The entries below contain a line with "- t = 1, k = 2, waits" and a line with "9. V readers.". Quote exactly those two lines and all lines between them.

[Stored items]
○ ○ ○ ○ ○ ○ ○

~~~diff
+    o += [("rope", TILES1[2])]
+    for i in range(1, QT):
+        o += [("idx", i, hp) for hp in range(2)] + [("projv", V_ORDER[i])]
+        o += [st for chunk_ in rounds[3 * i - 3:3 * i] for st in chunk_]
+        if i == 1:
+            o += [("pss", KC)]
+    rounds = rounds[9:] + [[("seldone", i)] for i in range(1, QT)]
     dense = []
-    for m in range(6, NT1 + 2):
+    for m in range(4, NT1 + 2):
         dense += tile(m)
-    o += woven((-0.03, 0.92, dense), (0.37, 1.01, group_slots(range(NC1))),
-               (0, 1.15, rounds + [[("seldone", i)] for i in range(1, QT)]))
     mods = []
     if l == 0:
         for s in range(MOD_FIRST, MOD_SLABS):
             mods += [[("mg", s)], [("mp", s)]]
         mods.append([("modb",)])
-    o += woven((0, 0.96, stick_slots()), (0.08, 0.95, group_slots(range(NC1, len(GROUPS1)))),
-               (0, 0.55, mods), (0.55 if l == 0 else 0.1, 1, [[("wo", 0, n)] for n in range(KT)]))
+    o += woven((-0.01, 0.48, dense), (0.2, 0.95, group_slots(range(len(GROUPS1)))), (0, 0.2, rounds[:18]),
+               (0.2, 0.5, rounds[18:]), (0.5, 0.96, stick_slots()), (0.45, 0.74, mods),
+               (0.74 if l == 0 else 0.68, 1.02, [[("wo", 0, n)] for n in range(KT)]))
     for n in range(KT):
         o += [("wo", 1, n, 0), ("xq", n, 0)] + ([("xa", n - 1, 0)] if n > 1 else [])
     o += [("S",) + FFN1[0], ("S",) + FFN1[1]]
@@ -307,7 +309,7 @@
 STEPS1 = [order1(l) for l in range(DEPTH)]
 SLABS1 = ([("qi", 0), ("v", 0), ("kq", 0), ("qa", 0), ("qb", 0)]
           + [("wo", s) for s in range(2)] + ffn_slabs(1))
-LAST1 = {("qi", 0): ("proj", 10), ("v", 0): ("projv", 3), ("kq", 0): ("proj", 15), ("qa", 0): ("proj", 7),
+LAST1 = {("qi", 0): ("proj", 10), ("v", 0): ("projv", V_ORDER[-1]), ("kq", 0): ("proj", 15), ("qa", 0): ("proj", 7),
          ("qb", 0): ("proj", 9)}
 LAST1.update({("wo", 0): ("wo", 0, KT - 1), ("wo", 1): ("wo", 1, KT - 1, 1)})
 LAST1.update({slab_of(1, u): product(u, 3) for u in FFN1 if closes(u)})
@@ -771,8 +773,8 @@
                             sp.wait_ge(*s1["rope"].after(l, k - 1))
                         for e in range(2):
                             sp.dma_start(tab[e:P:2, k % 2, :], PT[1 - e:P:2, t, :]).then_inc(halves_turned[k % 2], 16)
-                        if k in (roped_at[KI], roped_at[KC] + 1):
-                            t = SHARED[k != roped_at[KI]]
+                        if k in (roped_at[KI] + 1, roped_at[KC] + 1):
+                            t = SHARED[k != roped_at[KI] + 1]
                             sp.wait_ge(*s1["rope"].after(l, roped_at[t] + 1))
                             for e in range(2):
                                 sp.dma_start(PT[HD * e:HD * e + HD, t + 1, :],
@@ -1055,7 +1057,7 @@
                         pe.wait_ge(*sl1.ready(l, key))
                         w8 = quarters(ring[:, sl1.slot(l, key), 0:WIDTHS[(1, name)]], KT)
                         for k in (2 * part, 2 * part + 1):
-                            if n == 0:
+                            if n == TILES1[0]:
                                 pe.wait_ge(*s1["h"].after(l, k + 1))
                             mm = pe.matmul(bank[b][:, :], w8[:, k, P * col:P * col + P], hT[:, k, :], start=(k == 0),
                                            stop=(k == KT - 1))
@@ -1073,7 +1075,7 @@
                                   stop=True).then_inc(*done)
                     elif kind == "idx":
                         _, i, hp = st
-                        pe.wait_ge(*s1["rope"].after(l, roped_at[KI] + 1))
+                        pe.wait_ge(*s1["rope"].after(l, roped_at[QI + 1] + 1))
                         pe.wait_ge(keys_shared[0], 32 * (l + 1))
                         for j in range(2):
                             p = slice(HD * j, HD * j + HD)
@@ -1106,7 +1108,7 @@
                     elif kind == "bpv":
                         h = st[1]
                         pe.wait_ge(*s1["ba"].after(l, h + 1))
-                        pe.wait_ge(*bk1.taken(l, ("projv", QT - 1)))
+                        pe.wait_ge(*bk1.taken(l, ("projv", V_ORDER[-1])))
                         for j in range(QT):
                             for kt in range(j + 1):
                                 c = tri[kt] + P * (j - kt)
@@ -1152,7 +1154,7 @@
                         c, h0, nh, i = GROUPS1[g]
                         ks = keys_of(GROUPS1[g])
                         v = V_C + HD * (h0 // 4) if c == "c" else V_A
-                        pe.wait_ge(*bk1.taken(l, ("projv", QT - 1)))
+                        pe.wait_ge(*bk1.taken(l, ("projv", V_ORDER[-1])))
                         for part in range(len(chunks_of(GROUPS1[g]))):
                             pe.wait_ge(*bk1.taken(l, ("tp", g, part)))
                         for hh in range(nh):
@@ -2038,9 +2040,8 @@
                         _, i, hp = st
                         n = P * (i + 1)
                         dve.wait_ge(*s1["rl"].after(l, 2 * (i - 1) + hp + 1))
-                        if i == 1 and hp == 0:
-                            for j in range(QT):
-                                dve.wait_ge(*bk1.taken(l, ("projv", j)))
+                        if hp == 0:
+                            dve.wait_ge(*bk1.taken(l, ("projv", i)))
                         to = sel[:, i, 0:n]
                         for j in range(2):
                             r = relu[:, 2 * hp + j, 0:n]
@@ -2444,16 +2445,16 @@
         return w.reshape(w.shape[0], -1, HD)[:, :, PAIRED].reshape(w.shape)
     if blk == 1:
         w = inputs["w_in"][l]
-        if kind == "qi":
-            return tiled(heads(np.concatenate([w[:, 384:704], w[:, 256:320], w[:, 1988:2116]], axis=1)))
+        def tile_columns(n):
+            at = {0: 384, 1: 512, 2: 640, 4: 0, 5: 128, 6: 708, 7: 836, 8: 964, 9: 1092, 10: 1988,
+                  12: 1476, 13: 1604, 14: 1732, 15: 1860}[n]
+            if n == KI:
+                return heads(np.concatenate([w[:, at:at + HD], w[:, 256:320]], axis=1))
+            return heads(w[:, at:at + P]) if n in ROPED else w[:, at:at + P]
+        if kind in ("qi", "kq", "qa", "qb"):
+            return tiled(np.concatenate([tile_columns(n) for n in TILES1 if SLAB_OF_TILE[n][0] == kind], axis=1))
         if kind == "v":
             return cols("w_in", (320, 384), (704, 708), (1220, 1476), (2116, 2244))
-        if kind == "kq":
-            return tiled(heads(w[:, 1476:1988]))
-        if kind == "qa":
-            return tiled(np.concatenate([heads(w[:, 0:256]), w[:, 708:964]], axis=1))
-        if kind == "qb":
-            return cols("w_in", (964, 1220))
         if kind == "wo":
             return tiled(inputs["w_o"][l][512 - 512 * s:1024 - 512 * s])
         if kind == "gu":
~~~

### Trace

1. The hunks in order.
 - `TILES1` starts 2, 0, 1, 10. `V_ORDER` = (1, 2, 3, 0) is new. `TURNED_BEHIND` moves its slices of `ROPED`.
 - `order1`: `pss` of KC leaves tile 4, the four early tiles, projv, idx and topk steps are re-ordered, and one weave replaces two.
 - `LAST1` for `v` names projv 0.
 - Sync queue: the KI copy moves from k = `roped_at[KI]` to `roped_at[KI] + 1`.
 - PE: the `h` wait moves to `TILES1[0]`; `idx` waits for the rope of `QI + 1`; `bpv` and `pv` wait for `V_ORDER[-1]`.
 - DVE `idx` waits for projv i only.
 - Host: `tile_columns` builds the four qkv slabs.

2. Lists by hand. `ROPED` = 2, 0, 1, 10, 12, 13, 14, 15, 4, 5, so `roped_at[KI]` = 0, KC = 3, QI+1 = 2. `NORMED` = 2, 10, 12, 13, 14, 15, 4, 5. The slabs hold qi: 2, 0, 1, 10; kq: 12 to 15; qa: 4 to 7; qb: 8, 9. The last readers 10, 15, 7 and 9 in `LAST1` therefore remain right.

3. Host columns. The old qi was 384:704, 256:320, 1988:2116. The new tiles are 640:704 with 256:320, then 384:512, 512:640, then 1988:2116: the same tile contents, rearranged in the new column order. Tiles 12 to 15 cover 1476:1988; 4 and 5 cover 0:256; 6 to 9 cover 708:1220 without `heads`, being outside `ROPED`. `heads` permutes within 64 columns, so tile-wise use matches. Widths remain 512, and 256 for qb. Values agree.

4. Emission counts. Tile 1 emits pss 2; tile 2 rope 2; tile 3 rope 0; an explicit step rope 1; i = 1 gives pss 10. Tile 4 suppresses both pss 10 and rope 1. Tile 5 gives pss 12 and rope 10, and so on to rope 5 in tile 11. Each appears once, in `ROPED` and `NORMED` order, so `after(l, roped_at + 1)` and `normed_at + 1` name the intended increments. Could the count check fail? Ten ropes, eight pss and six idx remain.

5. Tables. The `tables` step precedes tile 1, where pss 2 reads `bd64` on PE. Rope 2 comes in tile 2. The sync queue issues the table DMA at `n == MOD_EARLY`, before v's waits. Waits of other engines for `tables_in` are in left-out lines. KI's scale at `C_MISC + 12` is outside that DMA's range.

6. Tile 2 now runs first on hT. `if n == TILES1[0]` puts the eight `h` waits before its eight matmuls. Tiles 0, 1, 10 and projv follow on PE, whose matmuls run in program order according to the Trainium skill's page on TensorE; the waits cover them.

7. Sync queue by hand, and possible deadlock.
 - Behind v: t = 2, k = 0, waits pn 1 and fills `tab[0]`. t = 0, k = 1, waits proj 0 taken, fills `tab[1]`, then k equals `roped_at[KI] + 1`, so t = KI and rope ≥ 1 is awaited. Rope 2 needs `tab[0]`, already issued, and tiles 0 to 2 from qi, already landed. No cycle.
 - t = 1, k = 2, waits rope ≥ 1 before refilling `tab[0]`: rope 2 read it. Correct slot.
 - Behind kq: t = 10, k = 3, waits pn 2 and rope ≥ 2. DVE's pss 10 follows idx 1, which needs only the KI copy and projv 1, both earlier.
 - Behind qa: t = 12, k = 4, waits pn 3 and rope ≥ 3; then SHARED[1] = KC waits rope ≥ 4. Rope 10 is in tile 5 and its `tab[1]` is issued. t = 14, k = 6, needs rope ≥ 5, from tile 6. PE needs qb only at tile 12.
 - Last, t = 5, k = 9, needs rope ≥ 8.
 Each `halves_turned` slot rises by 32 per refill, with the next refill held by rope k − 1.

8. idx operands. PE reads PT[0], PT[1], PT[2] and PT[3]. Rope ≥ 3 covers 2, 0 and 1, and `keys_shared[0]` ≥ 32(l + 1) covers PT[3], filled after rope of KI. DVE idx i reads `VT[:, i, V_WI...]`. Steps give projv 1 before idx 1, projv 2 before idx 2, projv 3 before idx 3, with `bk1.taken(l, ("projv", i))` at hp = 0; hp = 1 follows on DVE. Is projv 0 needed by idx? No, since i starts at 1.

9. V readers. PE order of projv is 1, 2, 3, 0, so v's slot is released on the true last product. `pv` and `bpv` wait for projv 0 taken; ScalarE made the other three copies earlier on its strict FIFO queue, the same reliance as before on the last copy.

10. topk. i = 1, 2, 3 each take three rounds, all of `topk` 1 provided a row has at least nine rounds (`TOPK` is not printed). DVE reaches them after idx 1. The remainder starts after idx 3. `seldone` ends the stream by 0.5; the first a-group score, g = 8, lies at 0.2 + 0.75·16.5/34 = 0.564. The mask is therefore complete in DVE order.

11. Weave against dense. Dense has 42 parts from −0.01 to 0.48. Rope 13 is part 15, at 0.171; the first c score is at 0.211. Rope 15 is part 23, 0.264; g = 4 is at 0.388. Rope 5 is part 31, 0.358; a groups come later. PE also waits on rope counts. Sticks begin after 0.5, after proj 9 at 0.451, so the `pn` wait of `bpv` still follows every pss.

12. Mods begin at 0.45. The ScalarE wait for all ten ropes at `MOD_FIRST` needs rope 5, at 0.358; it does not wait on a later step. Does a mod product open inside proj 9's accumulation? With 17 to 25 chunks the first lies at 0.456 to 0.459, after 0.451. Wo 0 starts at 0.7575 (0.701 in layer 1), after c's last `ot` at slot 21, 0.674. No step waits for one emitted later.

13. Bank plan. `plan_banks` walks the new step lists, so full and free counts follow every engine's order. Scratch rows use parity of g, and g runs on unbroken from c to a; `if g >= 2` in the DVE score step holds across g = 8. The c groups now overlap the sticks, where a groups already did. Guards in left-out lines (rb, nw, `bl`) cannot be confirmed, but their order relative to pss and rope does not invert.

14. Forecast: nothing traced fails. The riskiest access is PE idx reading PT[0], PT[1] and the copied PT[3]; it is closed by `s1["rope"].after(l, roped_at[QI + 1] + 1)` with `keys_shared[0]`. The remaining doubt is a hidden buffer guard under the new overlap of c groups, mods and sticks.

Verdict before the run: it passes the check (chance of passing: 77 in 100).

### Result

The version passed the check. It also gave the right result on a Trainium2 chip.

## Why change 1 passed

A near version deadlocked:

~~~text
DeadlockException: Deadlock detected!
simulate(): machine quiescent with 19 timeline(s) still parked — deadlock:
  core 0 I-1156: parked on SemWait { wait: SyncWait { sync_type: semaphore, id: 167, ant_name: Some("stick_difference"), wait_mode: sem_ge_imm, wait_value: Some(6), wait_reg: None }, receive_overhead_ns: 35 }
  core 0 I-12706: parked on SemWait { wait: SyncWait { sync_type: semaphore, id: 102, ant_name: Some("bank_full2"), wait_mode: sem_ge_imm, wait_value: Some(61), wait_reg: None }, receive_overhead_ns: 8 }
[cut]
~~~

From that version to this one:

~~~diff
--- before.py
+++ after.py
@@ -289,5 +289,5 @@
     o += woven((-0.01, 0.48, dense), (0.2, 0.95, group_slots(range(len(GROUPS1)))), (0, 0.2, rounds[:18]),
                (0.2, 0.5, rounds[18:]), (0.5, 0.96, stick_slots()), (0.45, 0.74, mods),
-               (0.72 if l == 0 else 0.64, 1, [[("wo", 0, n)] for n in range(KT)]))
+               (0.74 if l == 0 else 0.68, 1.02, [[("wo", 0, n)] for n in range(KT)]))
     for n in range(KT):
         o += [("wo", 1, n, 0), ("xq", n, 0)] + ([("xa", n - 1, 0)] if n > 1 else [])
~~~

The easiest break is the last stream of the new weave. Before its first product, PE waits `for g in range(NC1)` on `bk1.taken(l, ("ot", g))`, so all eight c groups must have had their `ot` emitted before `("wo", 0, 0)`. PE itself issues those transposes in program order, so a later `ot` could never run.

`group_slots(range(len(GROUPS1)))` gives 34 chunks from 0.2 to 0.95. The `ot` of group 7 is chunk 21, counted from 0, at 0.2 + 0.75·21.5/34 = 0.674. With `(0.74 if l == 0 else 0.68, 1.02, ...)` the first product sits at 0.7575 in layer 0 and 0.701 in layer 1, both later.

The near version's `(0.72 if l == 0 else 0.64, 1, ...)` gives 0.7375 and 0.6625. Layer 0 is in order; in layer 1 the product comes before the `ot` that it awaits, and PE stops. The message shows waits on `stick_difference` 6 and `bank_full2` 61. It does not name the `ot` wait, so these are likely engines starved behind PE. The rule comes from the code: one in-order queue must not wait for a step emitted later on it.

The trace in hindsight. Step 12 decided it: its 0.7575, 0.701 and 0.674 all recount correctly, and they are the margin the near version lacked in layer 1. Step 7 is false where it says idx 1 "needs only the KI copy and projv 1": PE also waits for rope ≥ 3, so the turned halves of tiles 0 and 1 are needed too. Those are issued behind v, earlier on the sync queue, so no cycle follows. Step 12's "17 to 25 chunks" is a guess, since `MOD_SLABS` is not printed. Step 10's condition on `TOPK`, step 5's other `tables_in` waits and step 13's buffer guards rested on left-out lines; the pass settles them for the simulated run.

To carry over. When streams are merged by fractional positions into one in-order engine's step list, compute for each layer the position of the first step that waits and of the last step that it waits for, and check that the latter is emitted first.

○ ○ ○ ○ ○ ○ ○

▶ **RESULT OF THE EXERCISE**
 - t = 1, k = 2, waits rope ≥ 1 before refilling `tab[0]`: rope 2 read it. Correct slot.
 - Behind kq: t = 10, k = 3, waits pn 2 and rope ≥ 2. DVE's pss 10 follows idx 1, which needs only the KI copy and projv 1, both earlier.
 - Behind qa: t = 12, k = 4, waits pn 3 and rope ≥ 3; then SHARED[1] = KC waits rope ≥ 4. Rope 10 is in tile 5 and its `tab[1]` is issued. t = 14, k = 6, needs rope ≥ 5, from tile 6. PE needs qb only at tile 12.
 - Last, t = 5, k = 9, needs rope ≥ 8.
 Each `halves_turned` slot rises by 32 per refill, with the next refill held by rope k − 1.

8. idx operands. PE reads PT[0], PT[1], PT[2] and PT[3]. Rope ≥ 3 covers 2, 0 and 1, and `keys_shared[0]` ≥ 32(l + 1) covers PT[3], filled after rope of KI. DVE idx i reads `VT[:, i, V_WI...]`. Steps give projv 1 before idx 1, projv 2 before idx 2, projv 3 before idx 3, with `bk1.taken(l, ("projv", i))` at hp = 0; hp = 1 follows on DVE. Is projv 0 needed by idx? No, since i starts at 1.

9. V readers. PE order of projv is 1, 2, 3, 0, so v's slot is released on the true last product. `pv` and `bpv` wait for projv 0 taken; ScalarE made the other three copies earlier on its strict FIFO queue, the same reliance as before on the last copy.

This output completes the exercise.